ASSIGNED TASK: Set out exactly every line of the entries below, starting at the line that holds "RET_CHUNK = 128" and stopping after the line that holds "vg = jax.vmap(lambda".

Collected data

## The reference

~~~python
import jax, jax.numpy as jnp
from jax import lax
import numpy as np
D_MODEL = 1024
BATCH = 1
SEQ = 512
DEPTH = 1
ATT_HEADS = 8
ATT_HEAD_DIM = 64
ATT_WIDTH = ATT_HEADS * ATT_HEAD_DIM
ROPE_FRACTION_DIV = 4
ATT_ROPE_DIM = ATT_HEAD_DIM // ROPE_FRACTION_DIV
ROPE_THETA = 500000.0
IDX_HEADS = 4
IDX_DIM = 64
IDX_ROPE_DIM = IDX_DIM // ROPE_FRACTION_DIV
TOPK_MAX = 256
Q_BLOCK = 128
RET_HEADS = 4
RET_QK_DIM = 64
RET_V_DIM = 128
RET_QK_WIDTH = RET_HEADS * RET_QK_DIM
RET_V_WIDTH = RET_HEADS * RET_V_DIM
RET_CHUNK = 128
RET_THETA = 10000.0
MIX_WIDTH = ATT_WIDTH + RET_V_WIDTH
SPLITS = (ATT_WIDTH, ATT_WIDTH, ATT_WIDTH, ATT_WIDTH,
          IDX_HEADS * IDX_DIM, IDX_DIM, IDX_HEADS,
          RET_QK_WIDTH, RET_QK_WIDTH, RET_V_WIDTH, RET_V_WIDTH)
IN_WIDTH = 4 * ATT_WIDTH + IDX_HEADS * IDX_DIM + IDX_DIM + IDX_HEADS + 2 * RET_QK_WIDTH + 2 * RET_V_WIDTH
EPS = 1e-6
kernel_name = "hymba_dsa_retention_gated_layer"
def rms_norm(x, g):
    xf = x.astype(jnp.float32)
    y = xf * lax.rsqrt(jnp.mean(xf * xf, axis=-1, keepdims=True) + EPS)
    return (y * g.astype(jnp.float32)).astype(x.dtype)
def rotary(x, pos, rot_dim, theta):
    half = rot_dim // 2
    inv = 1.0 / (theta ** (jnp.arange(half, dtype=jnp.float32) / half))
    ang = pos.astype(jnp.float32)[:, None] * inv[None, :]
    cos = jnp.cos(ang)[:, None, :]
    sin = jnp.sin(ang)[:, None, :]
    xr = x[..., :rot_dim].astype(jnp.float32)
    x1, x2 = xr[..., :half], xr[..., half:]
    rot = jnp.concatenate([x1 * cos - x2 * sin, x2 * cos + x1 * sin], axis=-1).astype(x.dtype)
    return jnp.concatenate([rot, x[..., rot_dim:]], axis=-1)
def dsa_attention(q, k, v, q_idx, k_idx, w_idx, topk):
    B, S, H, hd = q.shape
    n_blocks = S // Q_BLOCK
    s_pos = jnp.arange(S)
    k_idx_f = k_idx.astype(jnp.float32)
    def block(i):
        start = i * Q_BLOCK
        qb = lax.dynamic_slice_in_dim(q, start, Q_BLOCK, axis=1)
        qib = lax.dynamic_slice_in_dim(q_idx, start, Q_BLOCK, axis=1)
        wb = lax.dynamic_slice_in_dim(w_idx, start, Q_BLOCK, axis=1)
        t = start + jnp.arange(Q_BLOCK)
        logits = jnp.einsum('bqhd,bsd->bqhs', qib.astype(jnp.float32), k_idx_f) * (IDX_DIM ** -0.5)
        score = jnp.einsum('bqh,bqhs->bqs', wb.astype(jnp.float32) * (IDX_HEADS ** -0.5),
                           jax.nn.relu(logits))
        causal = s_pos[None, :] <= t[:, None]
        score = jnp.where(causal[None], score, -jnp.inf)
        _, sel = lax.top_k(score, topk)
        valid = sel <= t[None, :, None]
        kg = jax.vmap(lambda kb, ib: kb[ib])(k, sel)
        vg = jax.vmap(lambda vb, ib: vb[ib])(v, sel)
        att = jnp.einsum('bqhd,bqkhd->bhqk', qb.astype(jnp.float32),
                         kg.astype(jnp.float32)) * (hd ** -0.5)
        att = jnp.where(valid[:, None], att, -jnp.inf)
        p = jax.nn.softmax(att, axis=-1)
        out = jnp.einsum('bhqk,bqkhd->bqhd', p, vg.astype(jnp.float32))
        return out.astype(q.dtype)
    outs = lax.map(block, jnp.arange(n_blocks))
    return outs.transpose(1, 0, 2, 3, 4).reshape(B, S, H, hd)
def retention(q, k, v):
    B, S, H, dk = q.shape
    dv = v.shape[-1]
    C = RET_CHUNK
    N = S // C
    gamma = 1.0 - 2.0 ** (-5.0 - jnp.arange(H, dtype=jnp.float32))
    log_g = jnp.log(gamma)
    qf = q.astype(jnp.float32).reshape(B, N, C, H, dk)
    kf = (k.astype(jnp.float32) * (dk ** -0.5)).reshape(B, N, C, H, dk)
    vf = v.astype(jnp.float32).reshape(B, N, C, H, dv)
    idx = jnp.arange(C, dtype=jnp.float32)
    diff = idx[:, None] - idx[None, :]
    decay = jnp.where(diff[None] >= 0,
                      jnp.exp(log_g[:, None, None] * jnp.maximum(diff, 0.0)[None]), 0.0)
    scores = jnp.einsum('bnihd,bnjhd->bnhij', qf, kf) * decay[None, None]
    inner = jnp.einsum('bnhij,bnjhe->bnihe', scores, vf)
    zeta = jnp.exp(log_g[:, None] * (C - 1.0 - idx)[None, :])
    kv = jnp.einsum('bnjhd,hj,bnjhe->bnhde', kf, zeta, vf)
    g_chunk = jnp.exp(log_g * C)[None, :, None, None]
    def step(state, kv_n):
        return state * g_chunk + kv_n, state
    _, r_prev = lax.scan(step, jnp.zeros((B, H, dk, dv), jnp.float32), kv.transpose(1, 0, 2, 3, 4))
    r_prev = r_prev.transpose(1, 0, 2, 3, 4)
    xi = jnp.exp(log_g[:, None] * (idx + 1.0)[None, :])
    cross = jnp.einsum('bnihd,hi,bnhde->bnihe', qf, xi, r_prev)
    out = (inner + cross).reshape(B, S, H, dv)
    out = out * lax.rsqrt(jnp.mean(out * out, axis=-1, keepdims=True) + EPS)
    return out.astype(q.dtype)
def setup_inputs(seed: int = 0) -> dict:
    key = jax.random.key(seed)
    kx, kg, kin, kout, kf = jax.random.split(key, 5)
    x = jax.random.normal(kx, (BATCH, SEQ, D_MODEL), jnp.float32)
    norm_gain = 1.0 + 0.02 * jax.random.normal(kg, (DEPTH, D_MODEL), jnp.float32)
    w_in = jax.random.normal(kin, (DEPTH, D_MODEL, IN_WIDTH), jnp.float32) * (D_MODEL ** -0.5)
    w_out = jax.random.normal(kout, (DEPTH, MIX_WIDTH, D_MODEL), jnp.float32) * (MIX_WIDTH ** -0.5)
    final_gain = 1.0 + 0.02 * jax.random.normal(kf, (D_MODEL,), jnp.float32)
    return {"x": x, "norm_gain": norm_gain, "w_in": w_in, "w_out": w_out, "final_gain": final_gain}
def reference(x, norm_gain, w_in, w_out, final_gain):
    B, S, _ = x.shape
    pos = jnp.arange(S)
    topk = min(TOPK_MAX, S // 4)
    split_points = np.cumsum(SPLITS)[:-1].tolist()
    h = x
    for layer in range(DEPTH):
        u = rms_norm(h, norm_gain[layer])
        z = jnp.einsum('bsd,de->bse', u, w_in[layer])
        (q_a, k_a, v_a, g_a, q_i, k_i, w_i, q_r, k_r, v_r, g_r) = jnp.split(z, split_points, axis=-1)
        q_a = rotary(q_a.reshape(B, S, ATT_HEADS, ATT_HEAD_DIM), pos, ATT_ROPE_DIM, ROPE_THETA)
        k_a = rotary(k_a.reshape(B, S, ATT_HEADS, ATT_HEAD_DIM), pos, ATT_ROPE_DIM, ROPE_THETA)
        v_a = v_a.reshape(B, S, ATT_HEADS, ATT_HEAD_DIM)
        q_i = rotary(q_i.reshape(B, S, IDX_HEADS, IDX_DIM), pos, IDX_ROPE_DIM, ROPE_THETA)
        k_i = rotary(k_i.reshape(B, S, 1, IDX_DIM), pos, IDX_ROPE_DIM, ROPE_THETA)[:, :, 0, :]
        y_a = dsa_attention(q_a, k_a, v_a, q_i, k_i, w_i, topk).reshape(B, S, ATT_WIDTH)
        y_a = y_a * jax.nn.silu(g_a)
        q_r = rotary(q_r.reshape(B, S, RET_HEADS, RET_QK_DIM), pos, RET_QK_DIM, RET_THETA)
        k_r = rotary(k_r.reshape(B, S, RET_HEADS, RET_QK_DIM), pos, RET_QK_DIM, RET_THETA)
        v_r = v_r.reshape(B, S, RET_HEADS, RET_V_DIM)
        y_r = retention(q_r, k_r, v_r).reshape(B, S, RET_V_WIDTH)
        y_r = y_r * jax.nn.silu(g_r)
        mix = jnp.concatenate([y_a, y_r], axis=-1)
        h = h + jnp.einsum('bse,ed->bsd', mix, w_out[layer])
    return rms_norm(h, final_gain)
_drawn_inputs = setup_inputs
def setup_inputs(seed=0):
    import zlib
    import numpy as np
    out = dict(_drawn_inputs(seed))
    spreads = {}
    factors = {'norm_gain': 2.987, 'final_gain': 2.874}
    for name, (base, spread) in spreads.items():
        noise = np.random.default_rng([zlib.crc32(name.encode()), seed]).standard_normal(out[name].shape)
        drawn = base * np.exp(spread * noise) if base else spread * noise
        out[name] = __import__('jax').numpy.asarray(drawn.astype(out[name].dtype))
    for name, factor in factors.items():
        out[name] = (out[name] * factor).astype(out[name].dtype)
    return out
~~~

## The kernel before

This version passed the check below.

SOLUTION:
RET_CHUNK = 128
RET_THETA = 10000.0
MIX_WIDTH = ATT_WIDTH + RET_V_WIDTH
SPLITS = (ATT_WIDTH, ATT_WIDTH, ATT_WIDTH, ATT_WIDTH,
          IDX_HEADS * IDX_DIM, IDX_DIM, IDX_HEADS,
          RET_QK_WIDTH, RET_QK_WIDTH, RET_V_WIDTH, RET_V_WIDTH)
IN_WIDTH = 4 * ATT_WIDTH + IDX_HEADS * IDX_DIM + IDX_DIM + IDX_HEADS + 2 * RET_QK_WIDTH + 2 * RET_V_WIDTH
EPS = 1e-6
kernel_name = "hymba_dsa_retention_gated_layer"
def rms_norm(x, g):
    xf = x.astype(jnp.float32)
    y = xf * lax.rsqrt(jnp.mean(xf * xf, axis=-1, keepdims=True) + EPS)
    return (y * g.astype(jnp.float32)).astype(x.dtype)
def rotary(x, pos, rot_dim, theta):
    half = rot_dim // 2
    inv = 1.0 / (theta ** (jnp.arange(half, dtype=jnp.float32) / half))
    ang = pos.astype(jnp.float32)[:, None] * inv[None, :]
    cos = jnp.cos(ang)[:, None, :]
    sin = jnp.sin(ang)[:, None, :]
    xr = x[..., :rot_dim].astype(jnp.float32)
    x1, x2 = xr[..., :half], xr[..., half:]
    rot = jnp.concatenate([x1 * cos - x2 * sin, x2 * cos + x1 * sin], axis=-1).astype(x.dtype)
    return jnp.concatenate([rot, x[..., rot_dim:]], axis=-1)
def dsa_attention(q, k, v, q_idx, k_idx, w_idx, topk):
    B, S, H, hd = q.shape
    n_blocks = S // Q_BLOCK
    s_pos = jnp.arange(S)
    k_idx_f = k_idx.astype(jnp.float32)
    def block(i):
        start = i * Q_BLOCK
        qb = lax.dynamic_slice_in_dim(q, start, Q_BLOCK, axis=1)
        qib = lax.dynamic_slice_in_dim(q_idx, start, Q_BLOCK, axis=1)
        wb = lax.dynamic_slice_in_dim(w_idx, start, Q_BLOCK, axis=1)
        t = start + jnp.arange(Q_BLOCK)
        logits = jnp.einsum('bqhd,bsd->bqhs', qib.astype(jnp.float32), k_idx_f) * (IDX_DIM ** -0.5)
        score = jnp.einsum('bqh,bqhs->bqs', wb.astype(jnp.float32) * (IDX_HEADS ** -0.5),
                           jax.nn.relu(logits))
        causal = s_pos[None, :] <= t[:, None]
        score = jnp.where(causal[None], score, -jnp.inf)
        _, sel = lax.top_k(score, topk)
        valid = sel <= t[None, :, None]
        kg = jax.vmap(lambda kb, ib: kb[ib])(k, sel)
        vg = jax.vmap(lambda vb, ib: vb[ib])(v, sel)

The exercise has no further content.